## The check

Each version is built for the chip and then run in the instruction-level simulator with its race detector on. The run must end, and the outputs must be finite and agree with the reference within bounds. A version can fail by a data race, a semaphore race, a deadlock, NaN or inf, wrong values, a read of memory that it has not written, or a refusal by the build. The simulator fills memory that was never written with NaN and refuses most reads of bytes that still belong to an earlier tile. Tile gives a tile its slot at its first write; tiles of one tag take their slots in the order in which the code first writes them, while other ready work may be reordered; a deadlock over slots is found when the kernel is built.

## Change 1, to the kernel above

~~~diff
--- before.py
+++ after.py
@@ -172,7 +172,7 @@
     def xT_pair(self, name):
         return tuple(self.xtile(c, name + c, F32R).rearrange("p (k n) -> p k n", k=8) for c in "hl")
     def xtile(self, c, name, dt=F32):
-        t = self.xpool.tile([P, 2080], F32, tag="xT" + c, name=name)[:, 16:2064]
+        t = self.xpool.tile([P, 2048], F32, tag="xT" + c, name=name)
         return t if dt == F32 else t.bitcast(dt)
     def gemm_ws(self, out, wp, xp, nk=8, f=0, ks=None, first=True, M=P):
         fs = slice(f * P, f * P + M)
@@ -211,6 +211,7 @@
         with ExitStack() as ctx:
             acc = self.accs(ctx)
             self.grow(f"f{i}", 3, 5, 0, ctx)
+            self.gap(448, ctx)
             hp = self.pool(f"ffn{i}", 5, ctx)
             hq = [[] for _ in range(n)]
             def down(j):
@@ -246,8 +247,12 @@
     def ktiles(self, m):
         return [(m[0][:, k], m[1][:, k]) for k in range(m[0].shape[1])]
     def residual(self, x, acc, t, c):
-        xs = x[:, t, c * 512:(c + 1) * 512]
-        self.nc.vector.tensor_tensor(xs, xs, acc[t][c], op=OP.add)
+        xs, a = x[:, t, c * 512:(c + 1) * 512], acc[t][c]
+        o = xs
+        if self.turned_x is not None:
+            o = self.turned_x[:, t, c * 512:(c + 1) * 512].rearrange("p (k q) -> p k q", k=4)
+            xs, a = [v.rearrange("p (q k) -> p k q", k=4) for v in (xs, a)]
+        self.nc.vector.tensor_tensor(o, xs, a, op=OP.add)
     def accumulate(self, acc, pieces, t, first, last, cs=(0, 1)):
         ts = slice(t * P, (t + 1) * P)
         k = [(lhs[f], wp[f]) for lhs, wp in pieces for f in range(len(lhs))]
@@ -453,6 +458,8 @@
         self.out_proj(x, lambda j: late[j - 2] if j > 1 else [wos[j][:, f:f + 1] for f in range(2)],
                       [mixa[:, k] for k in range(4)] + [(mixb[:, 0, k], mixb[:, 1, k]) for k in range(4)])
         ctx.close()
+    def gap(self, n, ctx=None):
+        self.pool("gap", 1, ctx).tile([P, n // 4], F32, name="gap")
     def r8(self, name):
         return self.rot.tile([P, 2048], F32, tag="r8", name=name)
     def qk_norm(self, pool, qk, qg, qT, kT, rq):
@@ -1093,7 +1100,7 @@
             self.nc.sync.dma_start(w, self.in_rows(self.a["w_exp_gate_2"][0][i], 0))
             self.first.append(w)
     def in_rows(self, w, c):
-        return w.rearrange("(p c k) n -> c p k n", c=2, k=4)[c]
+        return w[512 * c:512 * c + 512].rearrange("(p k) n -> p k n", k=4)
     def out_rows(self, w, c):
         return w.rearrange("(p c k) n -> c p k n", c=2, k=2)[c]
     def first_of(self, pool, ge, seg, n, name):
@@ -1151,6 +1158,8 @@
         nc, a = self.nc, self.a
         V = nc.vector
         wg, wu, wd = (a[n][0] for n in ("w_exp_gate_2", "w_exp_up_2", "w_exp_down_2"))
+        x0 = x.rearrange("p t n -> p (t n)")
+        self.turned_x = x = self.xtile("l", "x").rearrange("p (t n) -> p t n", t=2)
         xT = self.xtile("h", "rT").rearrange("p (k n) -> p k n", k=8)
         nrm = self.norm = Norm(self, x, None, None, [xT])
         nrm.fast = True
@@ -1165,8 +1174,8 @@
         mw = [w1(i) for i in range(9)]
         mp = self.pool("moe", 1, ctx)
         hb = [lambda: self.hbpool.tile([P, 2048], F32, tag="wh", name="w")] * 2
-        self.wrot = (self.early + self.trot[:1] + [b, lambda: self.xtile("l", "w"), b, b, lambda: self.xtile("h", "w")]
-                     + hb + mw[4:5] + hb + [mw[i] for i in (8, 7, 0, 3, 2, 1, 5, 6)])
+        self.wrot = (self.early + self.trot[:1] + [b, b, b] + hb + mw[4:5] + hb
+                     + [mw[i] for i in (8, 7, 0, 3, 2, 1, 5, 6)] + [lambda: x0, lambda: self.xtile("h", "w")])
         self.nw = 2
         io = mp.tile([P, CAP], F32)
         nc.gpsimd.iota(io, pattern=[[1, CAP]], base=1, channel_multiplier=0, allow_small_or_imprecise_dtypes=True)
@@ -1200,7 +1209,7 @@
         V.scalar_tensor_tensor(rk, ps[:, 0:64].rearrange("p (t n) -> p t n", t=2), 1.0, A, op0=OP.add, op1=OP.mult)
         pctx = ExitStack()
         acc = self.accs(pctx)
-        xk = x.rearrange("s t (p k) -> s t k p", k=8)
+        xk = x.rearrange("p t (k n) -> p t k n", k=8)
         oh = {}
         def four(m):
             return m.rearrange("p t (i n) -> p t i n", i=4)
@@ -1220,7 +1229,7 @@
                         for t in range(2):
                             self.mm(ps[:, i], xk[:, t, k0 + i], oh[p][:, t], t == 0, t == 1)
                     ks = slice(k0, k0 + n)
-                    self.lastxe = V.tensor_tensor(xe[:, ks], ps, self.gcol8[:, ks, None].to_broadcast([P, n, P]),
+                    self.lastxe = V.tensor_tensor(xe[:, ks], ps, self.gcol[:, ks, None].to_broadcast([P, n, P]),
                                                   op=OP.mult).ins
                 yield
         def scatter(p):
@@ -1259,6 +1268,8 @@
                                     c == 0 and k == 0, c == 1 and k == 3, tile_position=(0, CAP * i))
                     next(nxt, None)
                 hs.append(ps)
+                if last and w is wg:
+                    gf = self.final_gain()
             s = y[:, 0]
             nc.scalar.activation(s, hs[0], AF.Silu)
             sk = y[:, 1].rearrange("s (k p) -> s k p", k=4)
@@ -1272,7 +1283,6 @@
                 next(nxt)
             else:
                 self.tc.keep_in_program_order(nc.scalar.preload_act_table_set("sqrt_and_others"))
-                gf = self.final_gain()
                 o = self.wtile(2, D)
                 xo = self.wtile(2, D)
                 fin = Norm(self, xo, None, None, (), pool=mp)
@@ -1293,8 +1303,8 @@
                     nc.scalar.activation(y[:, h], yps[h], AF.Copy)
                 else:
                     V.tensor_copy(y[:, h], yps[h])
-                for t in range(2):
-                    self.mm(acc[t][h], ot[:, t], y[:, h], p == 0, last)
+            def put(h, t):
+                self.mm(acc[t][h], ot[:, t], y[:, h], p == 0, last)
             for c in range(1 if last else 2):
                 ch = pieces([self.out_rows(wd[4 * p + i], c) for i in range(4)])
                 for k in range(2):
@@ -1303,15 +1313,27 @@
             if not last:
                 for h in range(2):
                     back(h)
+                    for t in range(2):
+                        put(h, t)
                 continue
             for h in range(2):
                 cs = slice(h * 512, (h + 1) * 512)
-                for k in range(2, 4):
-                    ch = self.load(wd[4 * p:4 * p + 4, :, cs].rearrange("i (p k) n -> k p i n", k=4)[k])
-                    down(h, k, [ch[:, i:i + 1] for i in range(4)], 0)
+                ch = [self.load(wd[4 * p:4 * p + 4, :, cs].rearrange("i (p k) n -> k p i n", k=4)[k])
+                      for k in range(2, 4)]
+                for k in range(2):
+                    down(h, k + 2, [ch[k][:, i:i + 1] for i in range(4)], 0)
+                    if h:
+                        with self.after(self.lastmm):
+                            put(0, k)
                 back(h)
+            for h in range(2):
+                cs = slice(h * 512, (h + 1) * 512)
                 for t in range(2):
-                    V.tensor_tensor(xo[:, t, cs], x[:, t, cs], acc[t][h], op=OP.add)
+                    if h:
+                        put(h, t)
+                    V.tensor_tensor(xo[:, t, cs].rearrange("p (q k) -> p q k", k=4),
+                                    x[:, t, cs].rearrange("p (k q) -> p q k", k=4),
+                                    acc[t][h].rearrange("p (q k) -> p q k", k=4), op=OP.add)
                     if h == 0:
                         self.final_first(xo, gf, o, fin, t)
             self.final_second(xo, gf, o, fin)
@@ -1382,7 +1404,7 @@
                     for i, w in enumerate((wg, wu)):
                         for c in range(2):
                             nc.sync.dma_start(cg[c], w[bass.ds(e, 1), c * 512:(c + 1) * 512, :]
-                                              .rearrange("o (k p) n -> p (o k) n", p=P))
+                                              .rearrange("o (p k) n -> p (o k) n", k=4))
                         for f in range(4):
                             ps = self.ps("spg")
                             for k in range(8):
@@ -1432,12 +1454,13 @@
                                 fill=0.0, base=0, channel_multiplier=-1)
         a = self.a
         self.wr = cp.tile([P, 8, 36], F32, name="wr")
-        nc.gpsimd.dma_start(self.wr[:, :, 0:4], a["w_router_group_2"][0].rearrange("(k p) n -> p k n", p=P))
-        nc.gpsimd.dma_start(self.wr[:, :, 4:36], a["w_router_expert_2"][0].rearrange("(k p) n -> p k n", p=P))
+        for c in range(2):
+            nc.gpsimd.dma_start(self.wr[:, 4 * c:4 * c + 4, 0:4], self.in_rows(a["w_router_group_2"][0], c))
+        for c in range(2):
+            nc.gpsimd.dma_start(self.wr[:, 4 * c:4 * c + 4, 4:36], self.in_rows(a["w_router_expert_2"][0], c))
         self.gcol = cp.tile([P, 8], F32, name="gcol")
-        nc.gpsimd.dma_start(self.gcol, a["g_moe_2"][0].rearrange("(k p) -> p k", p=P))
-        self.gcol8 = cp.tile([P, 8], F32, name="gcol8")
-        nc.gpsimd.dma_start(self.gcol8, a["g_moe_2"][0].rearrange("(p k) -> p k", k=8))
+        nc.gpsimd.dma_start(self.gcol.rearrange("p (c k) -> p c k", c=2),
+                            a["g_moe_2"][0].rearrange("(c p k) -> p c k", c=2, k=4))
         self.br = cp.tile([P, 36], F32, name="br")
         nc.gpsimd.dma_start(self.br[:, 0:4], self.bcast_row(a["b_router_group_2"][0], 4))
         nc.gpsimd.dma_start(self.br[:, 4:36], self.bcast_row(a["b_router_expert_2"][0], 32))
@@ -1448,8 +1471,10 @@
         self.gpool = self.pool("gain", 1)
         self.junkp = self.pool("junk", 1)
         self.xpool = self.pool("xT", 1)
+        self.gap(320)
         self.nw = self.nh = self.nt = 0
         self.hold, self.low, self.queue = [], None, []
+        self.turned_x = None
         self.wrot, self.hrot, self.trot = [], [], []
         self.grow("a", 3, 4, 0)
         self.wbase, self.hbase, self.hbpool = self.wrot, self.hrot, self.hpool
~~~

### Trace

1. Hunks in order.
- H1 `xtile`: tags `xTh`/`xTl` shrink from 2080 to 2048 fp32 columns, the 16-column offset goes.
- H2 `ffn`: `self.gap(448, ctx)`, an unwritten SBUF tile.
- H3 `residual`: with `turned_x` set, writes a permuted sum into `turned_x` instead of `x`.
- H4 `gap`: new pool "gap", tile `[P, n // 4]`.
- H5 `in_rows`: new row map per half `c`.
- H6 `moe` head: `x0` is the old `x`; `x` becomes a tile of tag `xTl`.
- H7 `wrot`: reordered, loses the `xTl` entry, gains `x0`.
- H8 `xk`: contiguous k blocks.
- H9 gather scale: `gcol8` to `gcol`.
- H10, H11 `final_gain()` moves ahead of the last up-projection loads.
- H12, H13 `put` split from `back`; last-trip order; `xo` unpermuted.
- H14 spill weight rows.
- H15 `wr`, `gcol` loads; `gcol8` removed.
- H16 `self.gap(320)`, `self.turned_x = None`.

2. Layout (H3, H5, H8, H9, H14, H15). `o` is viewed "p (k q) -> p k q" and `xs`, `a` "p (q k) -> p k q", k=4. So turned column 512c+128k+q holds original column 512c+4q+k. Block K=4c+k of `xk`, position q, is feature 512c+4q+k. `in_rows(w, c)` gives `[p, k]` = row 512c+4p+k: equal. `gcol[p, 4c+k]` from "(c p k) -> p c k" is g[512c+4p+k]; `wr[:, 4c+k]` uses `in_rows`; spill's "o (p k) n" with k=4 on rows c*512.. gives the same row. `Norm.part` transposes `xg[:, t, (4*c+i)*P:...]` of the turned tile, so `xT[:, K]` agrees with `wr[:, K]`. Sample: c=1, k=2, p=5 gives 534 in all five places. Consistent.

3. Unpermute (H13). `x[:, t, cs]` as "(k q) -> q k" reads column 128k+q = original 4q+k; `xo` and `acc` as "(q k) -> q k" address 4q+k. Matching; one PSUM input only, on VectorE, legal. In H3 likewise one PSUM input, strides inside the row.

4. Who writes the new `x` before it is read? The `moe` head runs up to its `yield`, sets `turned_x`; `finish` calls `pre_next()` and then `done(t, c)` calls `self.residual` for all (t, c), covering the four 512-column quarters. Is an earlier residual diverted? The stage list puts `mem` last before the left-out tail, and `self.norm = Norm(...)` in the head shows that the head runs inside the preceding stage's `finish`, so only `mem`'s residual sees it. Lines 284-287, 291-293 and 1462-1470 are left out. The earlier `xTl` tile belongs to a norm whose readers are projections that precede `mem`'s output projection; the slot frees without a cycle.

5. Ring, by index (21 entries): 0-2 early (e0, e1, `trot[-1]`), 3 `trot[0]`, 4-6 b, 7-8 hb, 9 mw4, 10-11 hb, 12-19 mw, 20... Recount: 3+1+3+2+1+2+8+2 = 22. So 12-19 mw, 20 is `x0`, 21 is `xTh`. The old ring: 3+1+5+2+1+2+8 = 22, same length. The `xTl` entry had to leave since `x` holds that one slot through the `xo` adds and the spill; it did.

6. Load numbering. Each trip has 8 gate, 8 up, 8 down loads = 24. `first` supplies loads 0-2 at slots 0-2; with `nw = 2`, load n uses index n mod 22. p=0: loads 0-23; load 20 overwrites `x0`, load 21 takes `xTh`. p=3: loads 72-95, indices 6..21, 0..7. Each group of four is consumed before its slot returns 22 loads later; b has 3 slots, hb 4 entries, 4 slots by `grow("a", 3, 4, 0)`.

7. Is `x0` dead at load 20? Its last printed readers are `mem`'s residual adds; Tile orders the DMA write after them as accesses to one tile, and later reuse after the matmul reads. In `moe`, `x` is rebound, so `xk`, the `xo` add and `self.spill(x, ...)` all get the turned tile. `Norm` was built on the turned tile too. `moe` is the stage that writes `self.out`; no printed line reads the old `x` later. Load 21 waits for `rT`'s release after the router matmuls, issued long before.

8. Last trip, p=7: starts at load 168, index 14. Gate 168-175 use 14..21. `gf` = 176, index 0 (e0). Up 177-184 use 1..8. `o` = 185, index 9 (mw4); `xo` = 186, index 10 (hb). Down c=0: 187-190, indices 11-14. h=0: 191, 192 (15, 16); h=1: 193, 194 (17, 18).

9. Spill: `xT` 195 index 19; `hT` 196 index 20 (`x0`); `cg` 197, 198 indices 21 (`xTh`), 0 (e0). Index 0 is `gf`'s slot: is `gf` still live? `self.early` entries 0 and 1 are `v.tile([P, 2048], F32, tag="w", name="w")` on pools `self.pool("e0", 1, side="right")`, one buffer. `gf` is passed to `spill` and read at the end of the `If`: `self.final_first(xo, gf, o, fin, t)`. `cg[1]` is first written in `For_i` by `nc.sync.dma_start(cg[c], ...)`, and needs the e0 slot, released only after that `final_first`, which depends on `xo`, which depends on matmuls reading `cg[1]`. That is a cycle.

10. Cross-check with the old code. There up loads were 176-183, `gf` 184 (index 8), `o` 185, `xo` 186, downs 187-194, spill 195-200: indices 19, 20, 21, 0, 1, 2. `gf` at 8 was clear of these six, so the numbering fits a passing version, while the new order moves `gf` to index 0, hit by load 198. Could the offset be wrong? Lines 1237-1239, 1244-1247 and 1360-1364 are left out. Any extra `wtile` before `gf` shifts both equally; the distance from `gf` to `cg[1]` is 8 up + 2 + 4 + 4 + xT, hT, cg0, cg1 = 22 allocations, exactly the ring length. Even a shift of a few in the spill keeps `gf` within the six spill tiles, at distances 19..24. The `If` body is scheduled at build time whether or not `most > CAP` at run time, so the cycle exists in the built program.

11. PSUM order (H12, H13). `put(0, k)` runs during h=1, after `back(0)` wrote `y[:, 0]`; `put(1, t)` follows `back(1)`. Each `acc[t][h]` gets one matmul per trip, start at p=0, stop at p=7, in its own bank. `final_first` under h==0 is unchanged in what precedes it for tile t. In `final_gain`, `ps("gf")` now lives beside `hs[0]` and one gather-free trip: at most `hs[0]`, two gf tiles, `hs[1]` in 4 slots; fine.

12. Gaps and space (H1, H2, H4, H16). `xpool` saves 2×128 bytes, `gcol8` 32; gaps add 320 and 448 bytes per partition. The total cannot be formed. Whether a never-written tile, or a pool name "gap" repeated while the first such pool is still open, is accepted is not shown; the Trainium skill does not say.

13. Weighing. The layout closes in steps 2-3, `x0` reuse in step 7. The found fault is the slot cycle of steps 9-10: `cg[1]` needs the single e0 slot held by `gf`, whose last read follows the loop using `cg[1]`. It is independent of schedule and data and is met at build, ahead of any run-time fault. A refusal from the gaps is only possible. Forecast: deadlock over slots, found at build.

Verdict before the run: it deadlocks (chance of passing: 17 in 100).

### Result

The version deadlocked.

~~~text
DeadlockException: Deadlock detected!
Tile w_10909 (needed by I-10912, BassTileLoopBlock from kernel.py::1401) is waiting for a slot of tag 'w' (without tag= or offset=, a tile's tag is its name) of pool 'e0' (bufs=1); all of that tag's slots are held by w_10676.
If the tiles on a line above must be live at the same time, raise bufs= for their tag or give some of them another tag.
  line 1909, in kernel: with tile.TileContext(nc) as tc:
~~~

▶ Required work
Find every line of the data above that holds the word "hbpool", then state how many there are and nothing else.

▶ Answer section
2